**About this exercise:** Every record below should appear in your answer, copied exactly.

**Source material:**
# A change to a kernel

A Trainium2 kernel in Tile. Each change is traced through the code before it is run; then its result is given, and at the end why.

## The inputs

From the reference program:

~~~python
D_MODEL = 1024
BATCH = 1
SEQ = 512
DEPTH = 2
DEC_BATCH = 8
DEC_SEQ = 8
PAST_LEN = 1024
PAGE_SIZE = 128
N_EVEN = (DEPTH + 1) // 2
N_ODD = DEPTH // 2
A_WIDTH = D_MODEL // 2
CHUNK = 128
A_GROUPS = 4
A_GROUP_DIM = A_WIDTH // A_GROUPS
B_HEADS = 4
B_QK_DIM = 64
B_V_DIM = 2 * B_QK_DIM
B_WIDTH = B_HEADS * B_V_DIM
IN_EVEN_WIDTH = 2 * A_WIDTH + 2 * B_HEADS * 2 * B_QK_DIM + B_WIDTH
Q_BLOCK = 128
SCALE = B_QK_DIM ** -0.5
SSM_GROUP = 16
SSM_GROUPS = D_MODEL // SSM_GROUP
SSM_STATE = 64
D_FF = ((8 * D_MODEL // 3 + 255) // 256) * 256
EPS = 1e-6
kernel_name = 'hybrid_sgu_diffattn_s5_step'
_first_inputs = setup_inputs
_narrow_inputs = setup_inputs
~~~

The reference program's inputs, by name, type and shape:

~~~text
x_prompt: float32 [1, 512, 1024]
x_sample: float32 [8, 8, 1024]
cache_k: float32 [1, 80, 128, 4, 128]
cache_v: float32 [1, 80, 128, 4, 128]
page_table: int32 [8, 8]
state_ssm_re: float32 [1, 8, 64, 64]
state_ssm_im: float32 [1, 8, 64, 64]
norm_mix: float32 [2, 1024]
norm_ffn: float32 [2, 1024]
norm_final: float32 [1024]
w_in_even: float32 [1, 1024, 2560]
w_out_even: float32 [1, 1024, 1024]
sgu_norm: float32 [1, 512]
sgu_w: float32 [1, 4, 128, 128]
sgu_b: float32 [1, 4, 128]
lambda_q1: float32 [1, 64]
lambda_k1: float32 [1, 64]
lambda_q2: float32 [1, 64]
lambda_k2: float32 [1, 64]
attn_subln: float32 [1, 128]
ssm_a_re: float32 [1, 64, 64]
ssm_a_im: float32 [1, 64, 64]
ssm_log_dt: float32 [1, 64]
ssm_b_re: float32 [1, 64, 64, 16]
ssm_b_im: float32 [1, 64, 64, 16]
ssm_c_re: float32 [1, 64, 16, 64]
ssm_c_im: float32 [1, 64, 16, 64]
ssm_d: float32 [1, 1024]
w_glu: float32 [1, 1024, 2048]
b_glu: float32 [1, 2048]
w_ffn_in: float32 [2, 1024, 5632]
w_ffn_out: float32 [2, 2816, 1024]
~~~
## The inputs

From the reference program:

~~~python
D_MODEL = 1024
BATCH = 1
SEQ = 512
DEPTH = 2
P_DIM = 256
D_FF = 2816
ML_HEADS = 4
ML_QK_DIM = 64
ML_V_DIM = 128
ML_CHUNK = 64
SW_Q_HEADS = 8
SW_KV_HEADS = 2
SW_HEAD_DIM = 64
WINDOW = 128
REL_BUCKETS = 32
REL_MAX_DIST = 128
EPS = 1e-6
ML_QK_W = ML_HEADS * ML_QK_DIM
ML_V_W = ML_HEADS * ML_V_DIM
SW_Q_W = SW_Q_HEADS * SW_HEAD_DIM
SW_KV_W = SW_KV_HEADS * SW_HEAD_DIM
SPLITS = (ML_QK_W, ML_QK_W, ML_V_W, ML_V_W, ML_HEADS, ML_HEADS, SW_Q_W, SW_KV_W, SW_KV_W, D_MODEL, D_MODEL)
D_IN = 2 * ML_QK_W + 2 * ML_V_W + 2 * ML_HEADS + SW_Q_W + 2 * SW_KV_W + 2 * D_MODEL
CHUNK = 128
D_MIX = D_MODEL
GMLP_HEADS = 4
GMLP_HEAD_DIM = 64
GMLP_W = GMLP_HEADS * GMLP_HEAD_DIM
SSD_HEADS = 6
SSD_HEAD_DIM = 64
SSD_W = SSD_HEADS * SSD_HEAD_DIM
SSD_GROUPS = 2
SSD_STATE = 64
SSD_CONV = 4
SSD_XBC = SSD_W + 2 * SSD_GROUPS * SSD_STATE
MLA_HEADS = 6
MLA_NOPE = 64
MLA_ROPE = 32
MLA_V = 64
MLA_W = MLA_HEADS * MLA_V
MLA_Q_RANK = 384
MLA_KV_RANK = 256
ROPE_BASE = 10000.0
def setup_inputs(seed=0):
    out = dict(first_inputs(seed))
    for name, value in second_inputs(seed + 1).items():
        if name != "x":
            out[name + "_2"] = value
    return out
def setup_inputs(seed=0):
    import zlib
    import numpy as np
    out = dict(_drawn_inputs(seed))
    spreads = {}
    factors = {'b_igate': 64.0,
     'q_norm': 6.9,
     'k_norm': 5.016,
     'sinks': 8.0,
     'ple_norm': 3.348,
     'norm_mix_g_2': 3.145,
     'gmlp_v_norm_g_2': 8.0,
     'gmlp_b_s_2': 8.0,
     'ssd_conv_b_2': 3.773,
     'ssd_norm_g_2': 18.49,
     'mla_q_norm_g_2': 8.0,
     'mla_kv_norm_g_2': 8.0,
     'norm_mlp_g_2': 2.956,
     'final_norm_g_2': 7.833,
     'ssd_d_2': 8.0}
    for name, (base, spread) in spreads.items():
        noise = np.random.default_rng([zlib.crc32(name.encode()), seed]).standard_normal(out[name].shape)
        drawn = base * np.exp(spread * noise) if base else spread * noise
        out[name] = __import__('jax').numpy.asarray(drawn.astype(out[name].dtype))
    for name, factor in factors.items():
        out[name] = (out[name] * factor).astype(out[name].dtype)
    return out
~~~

**Exercise response:**
# A change to a kernel

A Trainium2 kernel in Tile. Each change is traced through the code before it is run; then its result is given, and at the end why.

## The inputs

From the reference program:

~~~python
D_MODEL = 1024
BATCH = 1
SEQ = 512
DEPTH = 2
DEC_BATCH = 8
DEC_SEQ = 8
PAST_LEN = 1024
PAGE_SIZE = 128
N_EVEN = (DEPTH + 1) // 2
N_ODD = DEPTH // 2
A_WIDTH = D_MODEL // 2
CHUNK = 128
A_GROUPS = 4
A_GROUP_DIM = A_WIDTH // A_GROUPS
B_HEADS = 4
B_QK_DIM = 64
B_V_DIM = 2 * B_QK_DIM
B_WIDTH = B_HEADS * B_V_DIM
IN_EVEN_WIDTH = 2 * A_WIDTH + 2 * B_HEADS * 2 * B_QK_DIM + B_WIDTH
Q_BLOCK = 128
SCALE = B_QK_DIM ** -0.5
SSM_GROUP = 16
SSM_GROUPS = D_MODEL // SSM_GROUP
SSM_STATE = 64
D_FF = ((8 * D_MODEL // 3 + 255) // 256) * 256
EPS = 1e-6
kernel_name = 'hybrid_sgu_diffattn_s5_step'
_first_inputs = setup_inputs
_narrow_inputs = setup_inputs
~~~

The reference program's inputs, by name, type and shape:

~~~text
x_prompt: float32 [1, 512, 1024]
x_sample: float32 [8, 8, 1024]
cache_k: float32 [1, 80, 128, 4, 128]
cache_v: float32 [1, 80, 128, 4, 128]
page_table: int32 [8, 8]
state_ssm_re: float32 [1, 8, 64, 64]
state_ssm_im: float32 [1, 8, 64, 64]
norm_mix: float32 [2, 1024]
norm_ffn: float32 [2, 1024]
norm_final: float32 [1024]
w_in_even: float32 [1, 1024, 2560]
w_out_even: float32 [1, 1024, 1024]
sgu_norm: float32 [1, 512]
sgu_w: float32 [1, 4, 128, 128]
sgu_b: float32 [1, 4, 128]
lambda_q1: float32 [1, 64]
lambda_k1: float32 [1, 64]
lambda_q2: float32 [1, 64]
lambda_k2: float32 [1, 64]
attn_subln: float32 [1, 128]
ssm_a_re: float32 [1, 64, 64]
ssm_a_im: float32 [1, 64, 64]
ssm_log_dt: float32 [1, 64]
ssm_b_re: float32 [1, 64, 64, 16]
ssm_b_im: float32 [1, 64, 64, 16]
ssm_c_re: float32 [1, 64, 16, 64]
ssm_c_im: float32 [1, 64, 16, 64]
ssm_d: float32 [1, 1024]
w_glu: float32 [1, 1024, 2048]
b_glu: float32 [1, 2048]
w_ffn_in: float32 [2, 1024, 5632]
w_ffn_out: float32 [2, 2816, 1024]
~~~
## The inputs

From the reference program:

~~~python
D_MODEL = 1024
BATCH = 1
SEQ = 512
DEPTH = 2
P_DIM = 256
D_FF = 2816
ML_HEADS = 4
ML_QK_DIM = 64
ML_V_DIM = 128
ML_CHUNK = 64
SW_Q_HEADS = 8
SW_KV_HEADS = 2
SW_HEAD_DIM = 64
WINDOW = 128
REL_BUCKETS = 32
REL_MAX_DIST = 128
EPS = 1e-6
ML_QK_W = ML_HEADS * ML_QK_DIM
ML_V_W = ML_HEADS * ML_V_DIM
SW_Q_W = SW_Q_HEADS * SW_HEAD_DIM
SW_KV_W = SW_KV_HEADS * SW_HEAD_DIM
SPLITS = (ML_QK_W, ML_QK_W, ML_V_W, ML_V_W, ML_HEADS, ML_HEADS, SW_Q_W, SW_KV_W, SW_KV_W, D_MODEL, D_MODEL)
D_IN = 2 * ML_QK_W + 2 * ML_V_W + 2 * ML_HEADS + SW_Q_W + 2 * SW_KV_W + 2 * D_MODEL
CHUNK = 128
D_MIX = D_MODEL
GMLP_HEADS = 4
GMLP_HEAD_DIM = 64
GMLP_W = GMLP_HEADS * GMLP_HEAD_DIM
SSD_HEADS = 6
SSD_HEAD_DIM = 64
SSD_W = SSD_HEADS * SSD_HEAD_DIM
SSD_GROUPS = 2
SSD_STATE = 64
SSD_CONV = 4
SSD_XBC = SSD_W + 2 * SSD_GROUPS * SSD_STATE
MLA_HEADS = 6
MLA_NOPE = 64
MLA_ROPE = 32
MLA_V = 64
MLA_W = MLA_HEADS * MLA_V
MLA_Q_RANK = 384
MLA_KV_RANK = 256
ROPE_BASE = 10000.0
def setup_inputs(seed=0):
    out = dict(first_inputs(seed))
    for name, value in second_inputs(seed + 1).items():
        if name != "x":
            out[name + "_2"] = value
    return out
def setup_inputs(seed=0):
    import zlib
    import numpy as np
    out = dict(_drawn_inputs(seed))
    spreads = {}
    factors = {'b_igate': 64.0,
     'q_norm': 6.9,
     'k_norm': 5.016,
     'sinks': 8.0,
     'ple_norm': 3.348,
     'norm_mix_g_2': 3.145,
     'gmlp_v_norm_g_2': 8.0,
     'gmlp_b_s_2': 8.0,
     'ssd_conv_b_2': 3.773,
     'ssd_norm_g_2': 18.49,
     'mla_q_norm_g_2': 8.0,
     'mla_kv_norm_g_2': 8.0,
     'norm_mlp_g_2': 2.956,
     'final_norm_g_2': 7.833,
     'ssd_d_2': 8.0}
    for name, (base, spread) in spreads.items():
        noise = np.random.default_rng([zlib.crc32(name.encode()), seed]).standard_normal(out[name].shape)
        drawn = base * np.exp(spread * noise) if base else spread * noise
        out[name] = __import__('jax').numpy.asarray(drawn.astype(out[name].dtype))
    for name, factor in factors.items():
        out[name] = (out[name] * factor).astype(out[name].dtype)
    return out
~~~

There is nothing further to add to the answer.